Dataset records
=== Section Start ===
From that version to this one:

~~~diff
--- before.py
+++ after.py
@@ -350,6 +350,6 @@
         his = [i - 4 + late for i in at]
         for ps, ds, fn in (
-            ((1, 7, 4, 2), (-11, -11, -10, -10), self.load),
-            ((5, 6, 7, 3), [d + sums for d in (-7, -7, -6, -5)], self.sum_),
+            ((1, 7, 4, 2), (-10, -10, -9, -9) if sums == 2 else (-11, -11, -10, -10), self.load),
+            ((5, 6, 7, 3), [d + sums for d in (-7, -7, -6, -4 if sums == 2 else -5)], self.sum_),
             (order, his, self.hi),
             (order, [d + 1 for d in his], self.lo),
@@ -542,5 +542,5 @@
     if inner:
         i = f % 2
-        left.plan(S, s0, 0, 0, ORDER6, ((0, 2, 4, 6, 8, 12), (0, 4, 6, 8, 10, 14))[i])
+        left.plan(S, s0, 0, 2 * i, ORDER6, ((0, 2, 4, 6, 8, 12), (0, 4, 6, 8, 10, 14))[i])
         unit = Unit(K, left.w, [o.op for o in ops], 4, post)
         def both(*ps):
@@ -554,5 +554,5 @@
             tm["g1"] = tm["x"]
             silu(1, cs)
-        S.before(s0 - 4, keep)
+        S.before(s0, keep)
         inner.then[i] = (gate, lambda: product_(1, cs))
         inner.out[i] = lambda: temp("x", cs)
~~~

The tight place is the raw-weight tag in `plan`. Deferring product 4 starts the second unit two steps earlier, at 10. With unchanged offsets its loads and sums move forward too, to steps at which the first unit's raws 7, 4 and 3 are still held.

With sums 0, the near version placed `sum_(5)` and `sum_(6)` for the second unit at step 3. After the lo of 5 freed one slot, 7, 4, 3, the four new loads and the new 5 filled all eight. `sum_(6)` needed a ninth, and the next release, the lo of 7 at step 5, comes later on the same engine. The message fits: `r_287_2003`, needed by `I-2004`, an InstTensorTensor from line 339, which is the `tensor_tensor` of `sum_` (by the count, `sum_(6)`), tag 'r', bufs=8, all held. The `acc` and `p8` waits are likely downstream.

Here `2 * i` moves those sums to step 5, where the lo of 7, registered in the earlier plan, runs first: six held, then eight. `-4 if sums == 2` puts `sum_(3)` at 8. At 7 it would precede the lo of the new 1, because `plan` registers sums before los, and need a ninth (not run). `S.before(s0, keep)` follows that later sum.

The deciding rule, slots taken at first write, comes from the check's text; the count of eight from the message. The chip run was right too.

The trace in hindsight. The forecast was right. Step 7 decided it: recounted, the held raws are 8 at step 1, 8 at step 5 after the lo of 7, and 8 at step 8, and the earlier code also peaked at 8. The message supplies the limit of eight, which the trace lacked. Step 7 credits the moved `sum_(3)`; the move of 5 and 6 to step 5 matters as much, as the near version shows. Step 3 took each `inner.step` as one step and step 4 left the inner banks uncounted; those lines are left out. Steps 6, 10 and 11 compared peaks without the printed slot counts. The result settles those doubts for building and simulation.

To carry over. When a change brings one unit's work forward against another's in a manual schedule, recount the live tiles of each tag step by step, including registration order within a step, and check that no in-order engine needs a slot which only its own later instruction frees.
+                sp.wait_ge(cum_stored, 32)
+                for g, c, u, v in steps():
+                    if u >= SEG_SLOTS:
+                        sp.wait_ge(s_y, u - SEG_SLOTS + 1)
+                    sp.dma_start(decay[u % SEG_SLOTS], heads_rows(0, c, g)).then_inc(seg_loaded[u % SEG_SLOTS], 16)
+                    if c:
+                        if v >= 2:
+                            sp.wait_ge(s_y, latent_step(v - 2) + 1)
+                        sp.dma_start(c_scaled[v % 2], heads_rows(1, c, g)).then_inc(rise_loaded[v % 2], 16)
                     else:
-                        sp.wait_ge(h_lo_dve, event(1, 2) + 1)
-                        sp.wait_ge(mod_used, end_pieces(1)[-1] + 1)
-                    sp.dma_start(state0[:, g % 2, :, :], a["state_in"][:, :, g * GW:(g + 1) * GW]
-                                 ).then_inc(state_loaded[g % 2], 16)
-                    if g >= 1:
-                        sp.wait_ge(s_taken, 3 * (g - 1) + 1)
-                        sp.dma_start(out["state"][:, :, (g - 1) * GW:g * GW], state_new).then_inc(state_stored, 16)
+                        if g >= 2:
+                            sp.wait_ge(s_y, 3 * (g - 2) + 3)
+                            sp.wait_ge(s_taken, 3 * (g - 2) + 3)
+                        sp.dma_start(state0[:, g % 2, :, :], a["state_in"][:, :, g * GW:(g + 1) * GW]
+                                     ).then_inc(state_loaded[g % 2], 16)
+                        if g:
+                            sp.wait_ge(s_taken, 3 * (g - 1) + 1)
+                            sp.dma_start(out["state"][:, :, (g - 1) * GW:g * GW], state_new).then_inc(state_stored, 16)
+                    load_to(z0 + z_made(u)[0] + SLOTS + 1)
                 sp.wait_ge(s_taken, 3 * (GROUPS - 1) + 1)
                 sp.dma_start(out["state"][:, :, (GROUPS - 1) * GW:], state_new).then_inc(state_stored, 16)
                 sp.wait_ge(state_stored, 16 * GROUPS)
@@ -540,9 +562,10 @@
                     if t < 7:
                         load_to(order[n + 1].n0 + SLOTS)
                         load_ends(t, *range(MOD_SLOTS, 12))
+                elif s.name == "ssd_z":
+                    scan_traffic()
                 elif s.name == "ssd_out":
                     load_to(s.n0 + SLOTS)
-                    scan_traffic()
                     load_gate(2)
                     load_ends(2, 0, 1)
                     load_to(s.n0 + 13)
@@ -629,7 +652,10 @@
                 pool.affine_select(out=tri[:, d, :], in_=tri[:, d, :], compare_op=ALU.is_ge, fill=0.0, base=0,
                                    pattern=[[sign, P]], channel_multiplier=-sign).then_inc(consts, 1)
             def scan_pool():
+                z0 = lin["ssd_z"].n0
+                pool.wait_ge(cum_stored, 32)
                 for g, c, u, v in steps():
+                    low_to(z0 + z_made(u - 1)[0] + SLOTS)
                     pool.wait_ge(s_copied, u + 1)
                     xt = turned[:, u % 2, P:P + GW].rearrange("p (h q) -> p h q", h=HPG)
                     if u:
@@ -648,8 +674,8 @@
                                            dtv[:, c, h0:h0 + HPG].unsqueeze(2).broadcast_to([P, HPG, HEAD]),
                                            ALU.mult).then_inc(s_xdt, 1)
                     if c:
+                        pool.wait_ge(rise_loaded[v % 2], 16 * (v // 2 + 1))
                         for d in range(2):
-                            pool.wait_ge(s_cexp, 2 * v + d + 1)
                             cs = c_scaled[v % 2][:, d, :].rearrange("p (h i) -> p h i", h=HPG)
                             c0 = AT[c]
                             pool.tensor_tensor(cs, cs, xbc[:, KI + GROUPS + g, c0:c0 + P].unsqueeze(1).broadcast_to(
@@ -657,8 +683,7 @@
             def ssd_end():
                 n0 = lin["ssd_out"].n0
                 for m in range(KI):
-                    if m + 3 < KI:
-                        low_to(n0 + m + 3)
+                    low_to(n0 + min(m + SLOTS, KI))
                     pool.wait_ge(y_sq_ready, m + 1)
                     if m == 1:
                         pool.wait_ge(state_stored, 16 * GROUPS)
=== Section End ===
### What to produce
Exact output of every entry is required.

### Worked solution
From that version to this one:

~~~diff
--- before.py
+++ after.py
@@ -350,6 +350,6 @@
         his = [i - 4 + late for i in at]
         for ps, ds, fn in (
-            ((1, 7, 4, 2), (-11, -11, -10, -10), self.load),
-            ((5, 6, 7, 3), [d + sums for d in (-7, -7, -6, -5)], self.sum_),
+            ((1, 7, 4, 2), (-10, -10, -9, -9) if sums == 2 else (-11, -11, -10, -10), self.load),
+            ((5, 6, 7, 3), [d + sums for d in (-7, -7, -6, -4 if sums == 2 else -5)], self.sum_),
             (order, his, self.hi),
             (order, [d + 1 for d in his], self.lo),
@@ -542,5 +542,5 @@
     if inner:
         i = f % 2
-        left.plan(S, s0, 0, 0, ORDER6, ((0, 2, 4, 6, 8, 12), (0, 4, 6, 8, 10, 14))[i])
+        left.plan(S, s0, 0, 2 * i, ORDER6, ((0, 2, 4, 6, 8, 12), (0, 4, 6, 8, 10, 14))[i])
         unit = Unit(K, left.w, [o.op for o in ops], 4, post)
         def both(*ps):
@@ -554,5 +554,5 @@
             tm["g1"] = tm["x"]
             silu(1, cs)
-        S.before(s0 - 4, keep)
+        S.before(s0, keep)
         inner.then[i] = (gate, lambda: product_(1, cs))
         inner.out[i] = lambda: temp("x", cs)
~~~

The tight place is the raw-weight tag in `plan`. Deferring product 4 starts the second unit two steps earlier, at 10. With unchanged offsets its loads and sums move forward too, to steps at which the first unit's raws 7, 4 and 3 are still held.

With sums 0, the near version placed `sum_(5)` and `sum_(6)` for the second unit at step 3. After the lo of 5 freed one slot, 7, 4, 3, the four new loads and the new 5 filled all eight. `sum_(6)` needed a ninth, and the next release, the lo of 7 at step 5, comes later on the same engine. The message fits: `r_287_2003`, needed by `I-2004`, an InstTensorTensor from line 339, which is the `tensor_tensor` of `sum_` (by the count, `sum_(6)`), tag 'r', bufs=8, all held. The `acc` and `p8` waits are likely downstream.

Here `2 * i` moves those sums to step 5, where the lo of 7, registered in the earlier plan, runs first: six held, then eight. `-4 if sums == 2` puts `sum_(3)` at 8. At 7 it would precede the lo of the new 1, because `plan` registers sums before los, and need a ninth (not run). `S.before(s0, keep)` follows that later sum.

The deciding rule, slots taken at first write, comes from the check's text; the count of eight from the message. The chip run was right too.

The trace in hindsight. The forecast was right. Step 7 decided it: recounted, the held raws are 8 at step 1, 8 at step 5 after the lo of 7, and 8 at step 8, and the earlier code also peaked at 8. The message supplies the limit of eight, which the trace lacked. Step 7 credits the moved `sum_(3)`; the move of 5 and 6 to step 5 matters as much, as the near version shows. Step 3 took each `inner.step` as one step and step 4 left the inner banks uncounted; those lines are left out. Steps 6, 10 and 11 compared peaks without the printed slot counts. The result settles those doubts for building and simulation.

To carry over. When a change brings one unit's work forward against another's in a manual schedule, recount the live tiles of each tag step by step, including registration order within a step, and check that no in-order engine needs a slot which only its own later instruction frees.
+                sp.wait_ge(cum_stored, 32)
+                for g, c, u, v in steps():
+                    if u >= SEG_SLOTS:
+                        sp.wait_ge(s_y, u - SEG_SLOTS + 1)
+                    sp.dma_start(decay[u % SEG_SLOTS], heads_rows(0, c, g)).then_inc(seg_loaded[u % SEG_SLOTS], 16)
+                    if c:
+                        if v >= 2:
+                            sp.wait_ge(s_y, latent_step(v - 2) + 1)
+                        sp.dma_start(c_scaled[v % 2], heads_rows(1, c, g)).then_inc(rise_loaded[v % 2], 16)
                     else:
-                        sp.wait_ge(h_lo_dve, event(1, 2) + 1)
-                        sp.wait_ge(mod_used, end_pieces(1)[-1] + 1)
-                    sp.dma_start(state0[:, g % 2, :, :], a["state_in"][:, :, g * GW:(g + 1) * GW]
-                                 ).then_inc(state_loaded[g % 2], 16)
-                    if g >= 1:
-                        sp.wait_ge(s_taken, 3 * (g - 1) + 1)
-                        sp.dma_start(out["state"][:, :, (g - 1) * GW:g * GW], state_new).then_inc(state_stored, 16)
+                        if g >= 2:
+                            sp.wait_ge(s_y, 3 * (g - 2) + 3)
+                            sp.wait_ge(s_taken, 3 * (g - 2) + 3)
+                        sp.dma_start(state0[:, g % 2, :, :], a["state_in"][:, :, g * GW:(g + 1) * GW]
+                                     ).then_inc(state_loaded[g % 2], 16)
+                        if g:
+                            sp.wait_ge(s_taken, 3 * (g - 1) + 1)
+                            sp.dma_start(out["state"][:, :, (g - 1) * GW:g * GW], state_new).then_inc(state_stored, 16)
+                    load_to(z0 + z_made(u)[0] + SLOTS + 1)
                 sp.wait_ge(s_taken, 3 * (GROUPS - 1) + 1)
                 sp.dma_start(out["state"][:, :, (GROUPS - 1) * GW:], state_new).then_inc(state_stored, 16)
                 sp.wait_ge(state_stored, 16 * GROUPS)
@@ -540,9 +562,10 @@
                     if t < 7:
                         load_to(order[n + 1].n0 + SLOTS)
                         load_ends(t, *range(MOD_SLOTS, 12))
+                elif s.name == "ssd_z":
+                    scan_traffic()
                 elif s.name == "ssd_out":
                     load_to(s.n0 + SLOTS)
-                    scan_traffic()
                     load_gate(2)
                     load_ends(2, 0, 1)
                     load_to(s.n0 + 13)
@@ -629,7 +652,10 @@
                 pool.affine_select(out=tri[:, d, :], in_=tri[:, d, :], compare_op=ALU.is_ge, fill=0.0, base=0,
                                    pattern=[[sign, P]], channel_multiplier=-sign).then_inc(consts, 1)
             def scan_pool():
+                z0 = lin["ssd_z"].n0
+                pool.wait_ge(cum_stored, 32)
                 for g, c, u, v in steps():
+                    low_to(z0 + z_made(u - 1)[0] + SLOTS)
                     pool.wait_ge(s_copied, u + 1)
                     xt = turned[:, u % 2, P:P + GW].rearrange("p (h q) -> p h q", h=HPG)
                     if u:
@@ -648,8 +674,8 @@
                                            dtv[:, c, h0:h0 + HPG].unsqueeze(2).broadcast_to([P, HPG, HEAD]),
                                            ALU.mult).then_inc(s_xdt, 1)
                     if c:
+                        pool.wait_ge(rise_loaded[v % 2], 16 * (v // 2 + 1))
                         for d in range(2):
-                            pool.wait_ge(s_cexp, 2 * v + d + 1)
                             cs = c_scaled[v % 2][:, d, :].rearrange("p (h i) -> p h i", h=HPG)
                             c0 = AT[c]
                             pool.tensor_tensor(cs, cs, xbc[:, KI + GROUPS + g, c0:c0 + P].unsqueeze(1).broadcast_to(
@@ -657,8 +683,7 @@
             def ssd_end():
                 n0 = lin["ssd_out"].n0
                 for m in range(KI):
-                    if m + 3 < KI:
-                        low_to(n0 + m + 3)
+                    low_to(n0 + min(m + SLOTS, KI))
                     pool.wait_ge(y_sq_ready, m + 1)
                     if m == 1:
                         pool.wait_ge(state_stored, 16 * GROUPS)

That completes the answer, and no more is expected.